---------- Data shown

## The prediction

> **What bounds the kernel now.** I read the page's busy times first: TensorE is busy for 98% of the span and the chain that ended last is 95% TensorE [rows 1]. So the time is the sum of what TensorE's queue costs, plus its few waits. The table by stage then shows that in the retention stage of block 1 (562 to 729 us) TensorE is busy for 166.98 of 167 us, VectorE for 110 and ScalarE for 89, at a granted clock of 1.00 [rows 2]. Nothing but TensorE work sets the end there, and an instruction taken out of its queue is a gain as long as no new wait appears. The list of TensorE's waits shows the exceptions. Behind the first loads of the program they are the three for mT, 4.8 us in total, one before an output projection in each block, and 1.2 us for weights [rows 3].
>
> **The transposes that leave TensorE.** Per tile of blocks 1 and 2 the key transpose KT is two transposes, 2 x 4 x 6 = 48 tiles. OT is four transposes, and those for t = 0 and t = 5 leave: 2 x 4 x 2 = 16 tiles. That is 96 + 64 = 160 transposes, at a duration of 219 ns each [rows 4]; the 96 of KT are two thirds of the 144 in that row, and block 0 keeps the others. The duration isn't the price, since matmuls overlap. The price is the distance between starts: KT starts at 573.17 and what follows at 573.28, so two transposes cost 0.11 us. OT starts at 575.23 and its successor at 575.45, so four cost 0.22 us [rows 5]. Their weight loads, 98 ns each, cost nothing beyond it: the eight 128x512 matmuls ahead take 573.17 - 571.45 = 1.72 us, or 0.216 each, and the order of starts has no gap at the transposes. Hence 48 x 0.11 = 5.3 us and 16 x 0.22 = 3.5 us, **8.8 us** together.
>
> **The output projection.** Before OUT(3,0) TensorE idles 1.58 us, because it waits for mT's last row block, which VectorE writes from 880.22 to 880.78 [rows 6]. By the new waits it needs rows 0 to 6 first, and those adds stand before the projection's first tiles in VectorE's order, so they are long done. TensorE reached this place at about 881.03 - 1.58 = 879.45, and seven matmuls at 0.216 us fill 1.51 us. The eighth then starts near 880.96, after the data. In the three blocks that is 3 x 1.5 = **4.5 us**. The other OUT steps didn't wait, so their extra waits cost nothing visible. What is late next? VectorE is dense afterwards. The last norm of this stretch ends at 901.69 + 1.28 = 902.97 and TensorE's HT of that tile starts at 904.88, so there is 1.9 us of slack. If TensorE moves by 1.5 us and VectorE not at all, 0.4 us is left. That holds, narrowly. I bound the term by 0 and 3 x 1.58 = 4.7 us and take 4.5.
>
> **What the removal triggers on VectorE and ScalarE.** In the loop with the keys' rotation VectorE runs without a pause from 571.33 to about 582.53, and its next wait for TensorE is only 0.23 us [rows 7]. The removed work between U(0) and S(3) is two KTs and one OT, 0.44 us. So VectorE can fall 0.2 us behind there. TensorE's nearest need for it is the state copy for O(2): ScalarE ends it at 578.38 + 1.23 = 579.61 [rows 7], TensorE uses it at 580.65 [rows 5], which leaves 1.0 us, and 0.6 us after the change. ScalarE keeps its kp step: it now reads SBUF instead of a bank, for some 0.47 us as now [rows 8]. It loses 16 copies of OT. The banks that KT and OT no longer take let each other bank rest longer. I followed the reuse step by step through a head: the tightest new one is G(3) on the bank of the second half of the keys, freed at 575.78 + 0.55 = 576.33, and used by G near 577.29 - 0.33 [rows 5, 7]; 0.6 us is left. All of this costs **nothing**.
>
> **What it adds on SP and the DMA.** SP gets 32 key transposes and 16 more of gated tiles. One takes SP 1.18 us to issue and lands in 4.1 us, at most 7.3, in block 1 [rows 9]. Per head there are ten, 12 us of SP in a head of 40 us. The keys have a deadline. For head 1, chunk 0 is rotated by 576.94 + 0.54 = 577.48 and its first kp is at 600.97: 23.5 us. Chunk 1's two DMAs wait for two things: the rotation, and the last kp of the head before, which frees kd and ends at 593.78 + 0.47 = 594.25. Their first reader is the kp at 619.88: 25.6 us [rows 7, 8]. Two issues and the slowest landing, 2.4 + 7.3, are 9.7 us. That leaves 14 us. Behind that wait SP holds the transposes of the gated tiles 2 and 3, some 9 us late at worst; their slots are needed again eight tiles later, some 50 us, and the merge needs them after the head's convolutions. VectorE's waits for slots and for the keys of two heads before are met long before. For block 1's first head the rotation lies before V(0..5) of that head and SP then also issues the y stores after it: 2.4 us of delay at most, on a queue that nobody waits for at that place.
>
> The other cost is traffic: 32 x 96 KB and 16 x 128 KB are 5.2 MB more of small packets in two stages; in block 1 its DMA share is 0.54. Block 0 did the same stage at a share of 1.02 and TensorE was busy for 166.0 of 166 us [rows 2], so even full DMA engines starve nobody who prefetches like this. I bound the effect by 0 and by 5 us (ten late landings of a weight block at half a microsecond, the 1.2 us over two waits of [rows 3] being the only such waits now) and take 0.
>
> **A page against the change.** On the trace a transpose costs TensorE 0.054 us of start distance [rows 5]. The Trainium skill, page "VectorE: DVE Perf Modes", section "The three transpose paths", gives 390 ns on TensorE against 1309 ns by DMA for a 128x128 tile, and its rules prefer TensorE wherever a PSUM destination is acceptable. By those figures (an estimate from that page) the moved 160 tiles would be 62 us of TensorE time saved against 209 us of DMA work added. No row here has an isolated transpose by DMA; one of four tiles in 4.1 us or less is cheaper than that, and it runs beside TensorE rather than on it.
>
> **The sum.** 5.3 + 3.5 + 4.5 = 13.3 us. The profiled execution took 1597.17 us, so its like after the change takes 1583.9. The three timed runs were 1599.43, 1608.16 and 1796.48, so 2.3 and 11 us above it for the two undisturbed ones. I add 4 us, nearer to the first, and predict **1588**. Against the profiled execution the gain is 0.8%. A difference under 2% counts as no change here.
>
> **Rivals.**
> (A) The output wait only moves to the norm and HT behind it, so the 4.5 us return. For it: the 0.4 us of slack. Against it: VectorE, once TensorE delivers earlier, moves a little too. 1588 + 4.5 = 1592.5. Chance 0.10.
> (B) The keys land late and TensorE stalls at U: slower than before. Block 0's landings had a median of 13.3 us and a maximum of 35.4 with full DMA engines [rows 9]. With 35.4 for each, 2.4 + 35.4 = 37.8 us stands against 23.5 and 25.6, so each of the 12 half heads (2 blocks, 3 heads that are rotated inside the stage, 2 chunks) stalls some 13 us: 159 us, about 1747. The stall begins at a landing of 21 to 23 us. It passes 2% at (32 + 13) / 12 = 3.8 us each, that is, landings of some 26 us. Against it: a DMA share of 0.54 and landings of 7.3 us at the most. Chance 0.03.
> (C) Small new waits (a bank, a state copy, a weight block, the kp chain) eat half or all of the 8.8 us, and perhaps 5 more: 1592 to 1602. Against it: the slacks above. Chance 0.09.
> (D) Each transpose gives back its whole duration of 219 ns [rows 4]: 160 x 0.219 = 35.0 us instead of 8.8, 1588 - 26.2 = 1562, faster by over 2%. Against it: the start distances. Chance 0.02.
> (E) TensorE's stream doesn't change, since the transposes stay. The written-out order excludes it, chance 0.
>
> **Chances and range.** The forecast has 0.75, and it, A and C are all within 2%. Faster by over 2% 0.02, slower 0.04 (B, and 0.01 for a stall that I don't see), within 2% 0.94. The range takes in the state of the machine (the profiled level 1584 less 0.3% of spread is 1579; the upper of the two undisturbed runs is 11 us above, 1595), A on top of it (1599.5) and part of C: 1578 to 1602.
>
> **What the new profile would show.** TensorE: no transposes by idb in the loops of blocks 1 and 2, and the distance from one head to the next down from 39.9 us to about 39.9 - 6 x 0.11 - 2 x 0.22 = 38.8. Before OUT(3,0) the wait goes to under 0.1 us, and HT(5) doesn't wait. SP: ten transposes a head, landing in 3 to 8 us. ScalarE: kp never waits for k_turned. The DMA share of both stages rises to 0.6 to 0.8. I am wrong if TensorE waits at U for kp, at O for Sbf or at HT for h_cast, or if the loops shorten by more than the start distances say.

--------------------
---------- Data shown

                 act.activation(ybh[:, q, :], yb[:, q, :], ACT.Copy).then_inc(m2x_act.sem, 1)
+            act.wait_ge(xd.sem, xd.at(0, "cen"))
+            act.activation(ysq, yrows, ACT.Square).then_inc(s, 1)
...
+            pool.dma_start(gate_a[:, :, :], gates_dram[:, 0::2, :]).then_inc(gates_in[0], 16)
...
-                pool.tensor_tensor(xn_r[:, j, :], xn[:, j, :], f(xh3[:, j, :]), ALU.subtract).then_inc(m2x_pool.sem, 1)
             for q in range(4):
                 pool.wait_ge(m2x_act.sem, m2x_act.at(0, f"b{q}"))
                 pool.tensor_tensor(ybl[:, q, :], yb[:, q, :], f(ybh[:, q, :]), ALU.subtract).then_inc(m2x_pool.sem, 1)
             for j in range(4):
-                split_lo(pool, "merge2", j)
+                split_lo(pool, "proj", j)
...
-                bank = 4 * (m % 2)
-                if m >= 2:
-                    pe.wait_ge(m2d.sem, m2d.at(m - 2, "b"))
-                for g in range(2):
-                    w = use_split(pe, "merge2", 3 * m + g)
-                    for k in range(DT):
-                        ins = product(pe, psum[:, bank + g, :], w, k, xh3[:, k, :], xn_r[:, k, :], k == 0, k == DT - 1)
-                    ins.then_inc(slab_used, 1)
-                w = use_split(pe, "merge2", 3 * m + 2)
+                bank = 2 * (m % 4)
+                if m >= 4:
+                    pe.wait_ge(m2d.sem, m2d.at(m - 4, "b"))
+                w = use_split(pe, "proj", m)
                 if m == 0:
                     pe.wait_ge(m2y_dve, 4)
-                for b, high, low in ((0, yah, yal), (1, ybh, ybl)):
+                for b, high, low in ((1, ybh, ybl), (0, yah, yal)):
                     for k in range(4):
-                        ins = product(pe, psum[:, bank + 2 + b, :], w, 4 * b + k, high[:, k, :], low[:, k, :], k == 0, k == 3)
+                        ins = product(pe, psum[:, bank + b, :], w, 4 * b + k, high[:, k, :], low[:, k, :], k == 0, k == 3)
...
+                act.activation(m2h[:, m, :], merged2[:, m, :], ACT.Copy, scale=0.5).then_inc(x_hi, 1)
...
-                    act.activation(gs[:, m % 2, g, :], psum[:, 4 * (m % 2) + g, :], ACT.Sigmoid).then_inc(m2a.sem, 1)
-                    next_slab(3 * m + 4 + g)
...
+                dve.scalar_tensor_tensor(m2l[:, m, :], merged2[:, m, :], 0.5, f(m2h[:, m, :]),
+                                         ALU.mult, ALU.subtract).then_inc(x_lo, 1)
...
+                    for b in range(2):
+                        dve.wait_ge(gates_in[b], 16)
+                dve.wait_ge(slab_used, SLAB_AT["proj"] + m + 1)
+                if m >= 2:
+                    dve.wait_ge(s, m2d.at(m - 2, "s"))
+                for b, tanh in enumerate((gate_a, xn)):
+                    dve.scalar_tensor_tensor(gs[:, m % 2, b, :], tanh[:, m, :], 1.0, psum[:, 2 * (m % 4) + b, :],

--------------------
---------- Data shown

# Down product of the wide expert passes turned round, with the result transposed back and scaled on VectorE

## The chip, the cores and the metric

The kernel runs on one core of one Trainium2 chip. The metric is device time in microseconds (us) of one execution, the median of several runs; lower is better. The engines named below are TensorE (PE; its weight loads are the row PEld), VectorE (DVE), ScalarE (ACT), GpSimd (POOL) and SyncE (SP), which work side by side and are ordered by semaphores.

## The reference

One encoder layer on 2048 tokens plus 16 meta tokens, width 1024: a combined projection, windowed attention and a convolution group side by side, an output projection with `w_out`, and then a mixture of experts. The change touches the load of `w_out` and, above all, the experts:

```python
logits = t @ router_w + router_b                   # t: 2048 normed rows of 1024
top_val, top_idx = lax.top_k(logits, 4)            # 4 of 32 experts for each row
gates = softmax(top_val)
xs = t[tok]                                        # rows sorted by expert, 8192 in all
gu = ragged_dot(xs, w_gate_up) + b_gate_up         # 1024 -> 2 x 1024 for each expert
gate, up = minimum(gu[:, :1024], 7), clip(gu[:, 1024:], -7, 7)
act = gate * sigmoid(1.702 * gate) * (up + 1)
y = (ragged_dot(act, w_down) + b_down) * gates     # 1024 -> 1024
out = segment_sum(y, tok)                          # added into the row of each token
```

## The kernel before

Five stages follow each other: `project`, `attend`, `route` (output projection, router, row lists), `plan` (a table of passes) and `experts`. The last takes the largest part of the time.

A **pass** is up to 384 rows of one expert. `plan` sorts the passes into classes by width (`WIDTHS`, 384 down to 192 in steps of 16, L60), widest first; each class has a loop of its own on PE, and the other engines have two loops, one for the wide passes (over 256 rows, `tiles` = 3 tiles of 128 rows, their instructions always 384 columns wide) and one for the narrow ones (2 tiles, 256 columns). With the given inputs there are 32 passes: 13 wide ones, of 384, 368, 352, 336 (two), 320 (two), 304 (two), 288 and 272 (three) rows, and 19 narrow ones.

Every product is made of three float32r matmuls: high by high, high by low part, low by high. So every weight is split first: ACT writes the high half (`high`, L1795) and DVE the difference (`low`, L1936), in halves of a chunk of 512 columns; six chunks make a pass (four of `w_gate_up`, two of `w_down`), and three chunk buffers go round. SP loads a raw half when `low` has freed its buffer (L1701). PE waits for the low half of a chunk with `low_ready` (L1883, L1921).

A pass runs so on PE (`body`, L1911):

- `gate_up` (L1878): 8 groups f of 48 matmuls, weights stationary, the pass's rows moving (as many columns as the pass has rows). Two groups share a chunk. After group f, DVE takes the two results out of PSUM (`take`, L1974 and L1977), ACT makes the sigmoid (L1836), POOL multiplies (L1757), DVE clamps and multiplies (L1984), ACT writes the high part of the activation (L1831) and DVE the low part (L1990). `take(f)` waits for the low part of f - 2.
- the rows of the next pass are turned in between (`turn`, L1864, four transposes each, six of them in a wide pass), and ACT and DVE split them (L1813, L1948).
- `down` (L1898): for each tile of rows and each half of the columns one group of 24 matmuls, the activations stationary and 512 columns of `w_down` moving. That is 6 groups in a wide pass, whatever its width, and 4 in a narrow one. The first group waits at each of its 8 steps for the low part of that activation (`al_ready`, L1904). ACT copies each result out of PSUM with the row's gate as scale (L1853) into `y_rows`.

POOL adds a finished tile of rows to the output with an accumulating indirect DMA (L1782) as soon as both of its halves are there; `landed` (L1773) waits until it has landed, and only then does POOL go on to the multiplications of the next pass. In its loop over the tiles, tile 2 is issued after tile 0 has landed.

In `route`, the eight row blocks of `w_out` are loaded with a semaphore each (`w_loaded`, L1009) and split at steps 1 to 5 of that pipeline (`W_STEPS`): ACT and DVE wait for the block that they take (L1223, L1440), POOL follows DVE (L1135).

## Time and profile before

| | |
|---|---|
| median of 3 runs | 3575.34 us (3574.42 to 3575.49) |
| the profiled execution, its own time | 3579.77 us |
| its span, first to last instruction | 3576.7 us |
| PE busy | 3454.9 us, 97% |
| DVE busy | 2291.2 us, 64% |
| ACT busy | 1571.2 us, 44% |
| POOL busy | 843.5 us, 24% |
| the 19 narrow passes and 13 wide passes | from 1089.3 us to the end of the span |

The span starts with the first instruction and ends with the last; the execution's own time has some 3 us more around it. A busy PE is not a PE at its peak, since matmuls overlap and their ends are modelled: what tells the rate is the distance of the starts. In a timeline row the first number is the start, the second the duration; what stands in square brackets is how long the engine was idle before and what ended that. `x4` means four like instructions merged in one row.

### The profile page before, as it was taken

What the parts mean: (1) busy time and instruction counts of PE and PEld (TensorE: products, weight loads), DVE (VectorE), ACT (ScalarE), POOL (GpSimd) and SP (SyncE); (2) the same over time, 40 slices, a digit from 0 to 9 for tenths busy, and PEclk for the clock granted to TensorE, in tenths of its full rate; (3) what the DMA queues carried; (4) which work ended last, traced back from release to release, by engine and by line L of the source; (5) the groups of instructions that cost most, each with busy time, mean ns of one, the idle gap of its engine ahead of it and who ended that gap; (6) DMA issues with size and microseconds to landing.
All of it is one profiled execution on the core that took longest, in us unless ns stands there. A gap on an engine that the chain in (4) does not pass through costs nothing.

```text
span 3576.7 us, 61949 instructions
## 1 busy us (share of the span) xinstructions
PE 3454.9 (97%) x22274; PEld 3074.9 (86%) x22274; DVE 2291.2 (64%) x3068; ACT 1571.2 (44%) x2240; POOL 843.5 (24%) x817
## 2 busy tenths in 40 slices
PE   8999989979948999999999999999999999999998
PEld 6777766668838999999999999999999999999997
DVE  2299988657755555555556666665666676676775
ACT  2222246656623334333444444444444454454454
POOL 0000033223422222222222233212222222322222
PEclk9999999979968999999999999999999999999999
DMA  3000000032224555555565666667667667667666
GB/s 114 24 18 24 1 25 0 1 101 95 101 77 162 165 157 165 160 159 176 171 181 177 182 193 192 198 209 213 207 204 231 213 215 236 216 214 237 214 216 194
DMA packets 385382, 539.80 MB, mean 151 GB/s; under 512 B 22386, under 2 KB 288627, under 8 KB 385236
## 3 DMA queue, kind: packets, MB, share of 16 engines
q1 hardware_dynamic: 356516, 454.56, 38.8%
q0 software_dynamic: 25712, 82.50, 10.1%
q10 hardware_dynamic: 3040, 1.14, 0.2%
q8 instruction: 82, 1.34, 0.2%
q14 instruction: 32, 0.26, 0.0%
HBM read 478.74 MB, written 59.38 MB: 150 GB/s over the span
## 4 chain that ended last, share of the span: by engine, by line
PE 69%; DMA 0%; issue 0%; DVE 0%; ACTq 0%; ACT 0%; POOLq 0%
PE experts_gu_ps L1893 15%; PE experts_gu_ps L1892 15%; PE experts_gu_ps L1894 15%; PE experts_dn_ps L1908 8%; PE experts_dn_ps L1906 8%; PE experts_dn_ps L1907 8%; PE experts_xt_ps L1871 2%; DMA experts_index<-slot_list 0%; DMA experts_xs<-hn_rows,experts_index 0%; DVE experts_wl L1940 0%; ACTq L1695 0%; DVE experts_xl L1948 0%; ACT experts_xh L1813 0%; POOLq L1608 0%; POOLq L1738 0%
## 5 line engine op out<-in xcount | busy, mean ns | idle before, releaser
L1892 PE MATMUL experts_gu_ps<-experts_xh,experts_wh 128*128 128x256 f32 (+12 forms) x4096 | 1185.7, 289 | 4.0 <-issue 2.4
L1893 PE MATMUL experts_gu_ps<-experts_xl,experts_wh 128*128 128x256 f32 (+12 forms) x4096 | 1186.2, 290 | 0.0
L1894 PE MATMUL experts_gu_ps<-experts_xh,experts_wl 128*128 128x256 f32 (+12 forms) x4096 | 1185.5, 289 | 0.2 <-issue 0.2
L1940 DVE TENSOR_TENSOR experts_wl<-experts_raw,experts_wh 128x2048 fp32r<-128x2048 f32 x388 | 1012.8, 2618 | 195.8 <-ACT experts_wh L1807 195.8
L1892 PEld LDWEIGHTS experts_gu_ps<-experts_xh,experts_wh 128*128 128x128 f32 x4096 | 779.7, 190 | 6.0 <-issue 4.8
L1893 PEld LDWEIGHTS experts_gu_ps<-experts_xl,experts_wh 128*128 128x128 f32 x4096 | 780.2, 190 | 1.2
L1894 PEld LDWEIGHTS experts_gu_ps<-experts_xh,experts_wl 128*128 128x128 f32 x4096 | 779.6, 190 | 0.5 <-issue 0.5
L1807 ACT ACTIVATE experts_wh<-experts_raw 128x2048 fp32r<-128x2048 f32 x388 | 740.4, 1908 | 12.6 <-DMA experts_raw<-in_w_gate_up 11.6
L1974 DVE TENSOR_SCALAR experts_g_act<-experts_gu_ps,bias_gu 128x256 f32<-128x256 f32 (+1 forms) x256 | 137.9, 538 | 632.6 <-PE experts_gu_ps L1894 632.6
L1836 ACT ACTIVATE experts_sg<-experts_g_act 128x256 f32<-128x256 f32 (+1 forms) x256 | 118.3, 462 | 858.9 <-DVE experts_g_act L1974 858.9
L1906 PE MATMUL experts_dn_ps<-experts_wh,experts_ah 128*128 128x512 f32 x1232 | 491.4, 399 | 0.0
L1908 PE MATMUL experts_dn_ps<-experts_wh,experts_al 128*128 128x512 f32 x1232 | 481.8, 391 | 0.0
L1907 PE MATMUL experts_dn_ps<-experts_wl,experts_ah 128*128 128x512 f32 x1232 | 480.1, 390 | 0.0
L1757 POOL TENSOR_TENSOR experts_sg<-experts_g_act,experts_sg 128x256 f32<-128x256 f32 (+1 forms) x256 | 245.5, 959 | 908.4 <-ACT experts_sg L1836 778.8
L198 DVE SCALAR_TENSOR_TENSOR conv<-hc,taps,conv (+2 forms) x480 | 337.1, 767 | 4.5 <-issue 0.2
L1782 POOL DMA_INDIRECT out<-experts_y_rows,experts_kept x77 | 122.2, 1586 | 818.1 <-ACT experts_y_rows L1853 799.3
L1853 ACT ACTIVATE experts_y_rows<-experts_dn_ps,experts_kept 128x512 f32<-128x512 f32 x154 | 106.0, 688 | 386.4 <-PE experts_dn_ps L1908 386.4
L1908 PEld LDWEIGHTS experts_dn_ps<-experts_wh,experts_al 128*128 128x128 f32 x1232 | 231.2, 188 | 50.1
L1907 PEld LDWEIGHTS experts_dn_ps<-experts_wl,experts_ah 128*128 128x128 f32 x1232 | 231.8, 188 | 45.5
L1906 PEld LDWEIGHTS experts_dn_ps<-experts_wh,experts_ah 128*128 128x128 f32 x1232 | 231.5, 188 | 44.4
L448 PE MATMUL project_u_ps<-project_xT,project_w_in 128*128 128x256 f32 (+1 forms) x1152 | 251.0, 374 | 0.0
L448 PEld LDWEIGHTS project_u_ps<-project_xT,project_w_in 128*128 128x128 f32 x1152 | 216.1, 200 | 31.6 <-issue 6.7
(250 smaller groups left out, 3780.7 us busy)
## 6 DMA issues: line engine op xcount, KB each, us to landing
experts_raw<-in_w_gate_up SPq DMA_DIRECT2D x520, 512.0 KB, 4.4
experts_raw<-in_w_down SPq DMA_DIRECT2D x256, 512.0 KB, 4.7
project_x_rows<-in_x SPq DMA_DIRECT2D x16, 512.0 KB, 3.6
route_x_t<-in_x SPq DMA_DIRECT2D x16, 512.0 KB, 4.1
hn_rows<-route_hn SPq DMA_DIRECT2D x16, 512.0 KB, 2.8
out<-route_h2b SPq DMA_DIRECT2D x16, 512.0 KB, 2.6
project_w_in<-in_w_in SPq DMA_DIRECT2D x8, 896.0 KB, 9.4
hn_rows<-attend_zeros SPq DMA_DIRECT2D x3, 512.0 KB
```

--------------------

Your task
Search the material for the word "tanh" and copy each line where it occurs.

Result below
+                for b, tanh in enumerate((gate_a, xn)):
+                    dve.scalar_tensor_tensor(gs[:, m % 2, b, :], tanh[:, m, :], 1.0, psum[:, 2 * (m % 4) + b, :],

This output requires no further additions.